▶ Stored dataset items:
Segment Open

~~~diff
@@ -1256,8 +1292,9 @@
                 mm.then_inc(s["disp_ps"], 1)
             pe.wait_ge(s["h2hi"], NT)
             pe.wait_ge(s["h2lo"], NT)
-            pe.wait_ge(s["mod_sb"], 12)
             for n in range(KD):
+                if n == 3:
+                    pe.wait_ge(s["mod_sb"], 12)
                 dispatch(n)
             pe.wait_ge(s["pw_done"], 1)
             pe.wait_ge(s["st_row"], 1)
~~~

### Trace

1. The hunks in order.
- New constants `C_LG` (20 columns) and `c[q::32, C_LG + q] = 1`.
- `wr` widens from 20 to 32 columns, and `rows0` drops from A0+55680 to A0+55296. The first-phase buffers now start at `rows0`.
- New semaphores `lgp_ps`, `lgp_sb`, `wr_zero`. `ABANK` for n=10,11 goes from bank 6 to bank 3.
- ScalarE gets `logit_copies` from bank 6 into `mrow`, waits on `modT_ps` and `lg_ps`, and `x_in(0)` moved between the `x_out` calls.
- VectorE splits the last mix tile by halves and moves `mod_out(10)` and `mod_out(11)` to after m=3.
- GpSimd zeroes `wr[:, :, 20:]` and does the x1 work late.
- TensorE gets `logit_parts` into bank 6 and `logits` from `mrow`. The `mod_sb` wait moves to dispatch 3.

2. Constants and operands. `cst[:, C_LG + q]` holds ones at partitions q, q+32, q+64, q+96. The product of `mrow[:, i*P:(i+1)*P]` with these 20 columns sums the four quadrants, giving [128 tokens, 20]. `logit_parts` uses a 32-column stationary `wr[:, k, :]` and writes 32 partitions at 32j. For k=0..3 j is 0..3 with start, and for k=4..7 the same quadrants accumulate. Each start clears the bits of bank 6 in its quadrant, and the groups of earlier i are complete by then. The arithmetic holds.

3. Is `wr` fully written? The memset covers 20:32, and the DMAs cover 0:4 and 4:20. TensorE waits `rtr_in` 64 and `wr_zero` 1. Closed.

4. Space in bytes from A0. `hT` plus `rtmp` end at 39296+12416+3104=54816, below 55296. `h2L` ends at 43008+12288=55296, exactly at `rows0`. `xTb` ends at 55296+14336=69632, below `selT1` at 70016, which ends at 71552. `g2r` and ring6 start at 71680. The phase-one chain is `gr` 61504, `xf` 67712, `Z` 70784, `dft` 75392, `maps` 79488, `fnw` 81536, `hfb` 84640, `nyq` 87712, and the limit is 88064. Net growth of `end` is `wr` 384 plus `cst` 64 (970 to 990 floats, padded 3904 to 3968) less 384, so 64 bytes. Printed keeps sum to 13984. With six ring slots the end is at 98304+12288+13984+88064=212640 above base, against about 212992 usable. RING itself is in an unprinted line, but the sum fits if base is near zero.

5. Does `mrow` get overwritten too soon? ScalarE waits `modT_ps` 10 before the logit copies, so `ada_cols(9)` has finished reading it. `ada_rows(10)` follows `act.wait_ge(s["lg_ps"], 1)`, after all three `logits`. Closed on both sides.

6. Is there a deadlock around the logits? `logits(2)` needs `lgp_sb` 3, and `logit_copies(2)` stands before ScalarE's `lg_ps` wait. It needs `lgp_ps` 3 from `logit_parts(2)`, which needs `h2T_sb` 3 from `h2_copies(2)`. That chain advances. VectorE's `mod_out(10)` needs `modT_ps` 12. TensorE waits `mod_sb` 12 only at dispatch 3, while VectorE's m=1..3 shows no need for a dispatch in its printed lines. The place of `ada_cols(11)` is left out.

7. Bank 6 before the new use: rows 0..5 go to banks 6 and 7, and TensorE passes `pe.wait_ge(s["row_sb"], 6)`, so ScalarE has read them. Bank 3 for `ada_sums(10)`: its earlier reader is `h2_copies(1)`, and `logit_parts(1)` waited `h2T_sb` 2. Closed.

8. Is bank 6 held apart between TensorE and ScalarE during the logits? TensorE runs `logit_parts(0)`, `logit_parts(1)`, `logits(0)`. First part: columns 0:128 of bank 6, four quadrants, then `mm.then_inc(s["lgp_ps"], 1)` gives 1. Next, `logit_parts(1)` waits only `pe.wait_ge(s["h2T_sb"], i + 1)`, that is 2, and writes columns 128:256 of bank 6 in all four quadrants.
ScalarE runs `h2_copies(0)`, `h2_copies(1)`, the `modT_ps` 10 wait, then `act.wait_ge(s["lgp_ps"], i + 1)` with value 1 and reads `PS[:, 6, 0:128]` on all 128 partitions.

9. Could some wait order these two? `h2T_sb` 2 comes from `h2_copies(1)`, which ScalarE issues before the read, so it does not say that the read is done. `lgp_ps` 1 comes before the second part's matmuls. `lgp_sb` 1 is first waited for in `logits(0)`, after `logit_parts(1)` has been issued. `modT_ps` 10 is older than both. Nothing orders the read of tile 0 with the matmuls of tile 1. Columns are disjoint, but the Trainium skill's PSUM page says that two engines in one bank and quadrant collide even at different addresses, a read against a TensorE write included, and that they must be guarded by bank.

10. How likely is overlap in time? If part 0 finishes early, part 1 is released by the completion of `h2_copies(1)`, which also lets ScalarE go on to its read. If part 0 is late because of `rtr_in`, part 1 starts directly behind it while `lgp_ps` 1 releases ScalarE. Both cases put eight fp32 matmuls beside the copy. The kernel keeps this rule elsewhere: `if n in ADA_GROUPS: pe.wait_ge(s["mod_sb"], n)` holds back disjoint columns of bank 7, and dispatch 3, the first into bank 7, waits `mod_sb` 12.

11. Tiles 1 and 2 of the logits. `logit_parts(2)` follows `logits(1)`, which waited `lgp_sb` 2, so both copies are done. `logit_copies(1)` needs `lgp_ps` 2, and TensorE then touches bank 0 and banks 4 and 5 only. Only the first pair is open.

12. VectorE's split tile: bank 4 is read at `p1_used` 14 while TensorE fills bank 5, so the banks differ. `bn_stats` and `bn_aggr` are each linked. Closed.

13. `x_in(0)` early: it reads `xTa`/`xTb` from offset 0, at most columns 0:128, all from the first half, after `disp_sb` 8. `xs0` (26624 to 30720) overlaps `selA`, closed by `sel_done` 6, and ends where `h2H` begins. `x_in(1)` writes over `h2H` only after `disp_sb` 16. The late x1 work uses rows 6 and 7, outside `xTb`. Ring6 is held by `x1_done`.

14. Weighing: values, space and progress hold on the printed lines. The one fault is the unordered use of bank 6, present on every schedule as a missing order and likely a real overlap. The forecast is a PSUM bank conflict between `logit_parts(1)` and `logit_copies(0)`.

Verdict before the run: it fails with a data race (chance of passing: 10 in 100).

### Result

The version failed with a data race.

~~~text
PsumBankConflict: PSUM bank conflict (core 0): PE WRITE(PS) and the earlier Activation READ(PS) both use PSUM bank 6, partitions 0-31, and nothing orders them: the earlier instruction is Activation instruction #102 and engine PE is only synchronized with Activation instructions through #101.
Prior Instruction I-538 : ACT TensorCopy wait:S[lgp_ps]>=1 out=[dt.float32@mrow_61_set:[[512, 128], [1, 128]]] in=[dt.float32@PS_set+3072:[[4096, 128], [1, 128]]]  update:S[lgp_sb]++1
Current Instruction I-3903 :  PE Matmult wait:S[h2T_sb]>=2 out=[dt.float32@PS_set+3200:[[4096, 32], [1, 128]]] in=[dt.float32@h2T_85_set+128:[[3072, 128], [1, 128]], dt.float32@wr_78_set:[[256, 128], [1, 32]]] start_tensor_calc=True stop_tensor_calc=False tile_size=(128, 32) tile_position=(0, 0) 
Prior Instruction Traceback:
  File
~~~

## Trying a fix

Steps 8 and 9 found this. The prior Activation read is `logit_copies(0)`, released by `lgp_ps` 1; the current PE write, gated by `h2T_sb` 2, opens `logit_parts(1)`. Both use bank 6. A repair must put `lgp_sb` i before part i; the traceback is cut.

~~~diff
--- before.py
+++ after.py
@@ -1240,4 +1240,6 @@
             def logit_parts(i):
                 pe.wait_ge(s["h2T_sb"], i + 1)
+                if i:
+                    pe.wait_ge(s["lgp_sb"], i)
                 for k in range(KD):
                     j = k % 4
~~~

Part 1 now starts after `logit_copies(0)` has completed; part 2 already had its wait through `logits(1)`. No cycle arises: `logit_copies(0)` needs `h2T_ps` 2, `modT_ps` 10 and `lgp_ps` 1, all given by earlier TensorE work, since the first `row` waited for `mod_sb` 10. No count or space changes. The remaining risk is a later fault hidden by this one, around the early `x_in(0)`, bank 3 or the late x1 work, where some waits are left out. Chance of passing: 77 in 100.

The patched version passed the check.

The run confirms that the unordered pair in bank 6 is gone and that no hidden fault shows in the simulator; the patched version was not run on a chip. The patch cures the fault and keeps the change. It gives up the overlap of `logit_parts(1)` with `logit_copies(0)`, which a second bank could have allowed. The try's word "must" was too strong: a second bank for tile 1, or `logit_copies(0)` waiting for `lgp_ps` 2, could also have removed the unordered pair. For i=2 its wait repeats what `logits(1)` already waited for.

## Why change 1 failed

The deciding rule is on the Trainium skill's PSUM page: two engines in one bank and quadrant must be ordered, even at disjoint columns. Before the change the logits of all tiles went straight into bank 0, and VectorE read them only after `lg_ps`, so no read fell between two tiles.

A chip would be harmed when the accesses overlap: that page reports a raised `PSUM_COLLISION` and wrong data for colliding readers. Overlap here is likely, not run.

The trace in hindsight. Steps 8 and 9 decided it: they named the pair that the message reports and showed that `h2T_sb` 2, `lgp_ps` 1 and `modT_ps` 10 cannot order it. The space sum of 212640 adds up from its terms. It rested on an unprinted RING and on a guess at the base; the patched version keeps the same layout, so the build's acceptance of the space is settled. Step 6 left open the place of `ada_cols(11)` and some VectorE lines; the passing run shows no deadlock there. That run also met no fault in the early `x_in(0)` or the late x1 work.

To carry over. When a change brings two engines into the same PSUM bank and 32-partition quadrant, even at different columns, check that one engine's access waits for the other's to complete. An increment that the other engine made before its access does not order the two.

Segment Closed

▶ Your goal: Beginning at the first line above, repeat exactly until the line containing "- New constants", which is included.

▶ Exercise response:
~~~diff
@@ -1256,8 +1292,9 @@
                 mm.then_inc(s["disp_ps"], 1)
             pe.wait_ge(s["h2hi"], NT)
             pe.wait_ge(s["h2lo"], NT)
-            pe.wait_ge(s["mod_sb"], 12)
             for n in range(KD):
+                if n == 3:
+                    pe.wait_ge(s["mod_sb"], 12)
                 dispatch(n)
             pe.wait_ge(s["pw_done"], 1)
             pe.wait_ge(s["st_row"], 1)
~~~

### Trace

1. The hunks in order.
- New constants `C_LG` (20 columns) and `c[q::32, C_LG + q] = 1`.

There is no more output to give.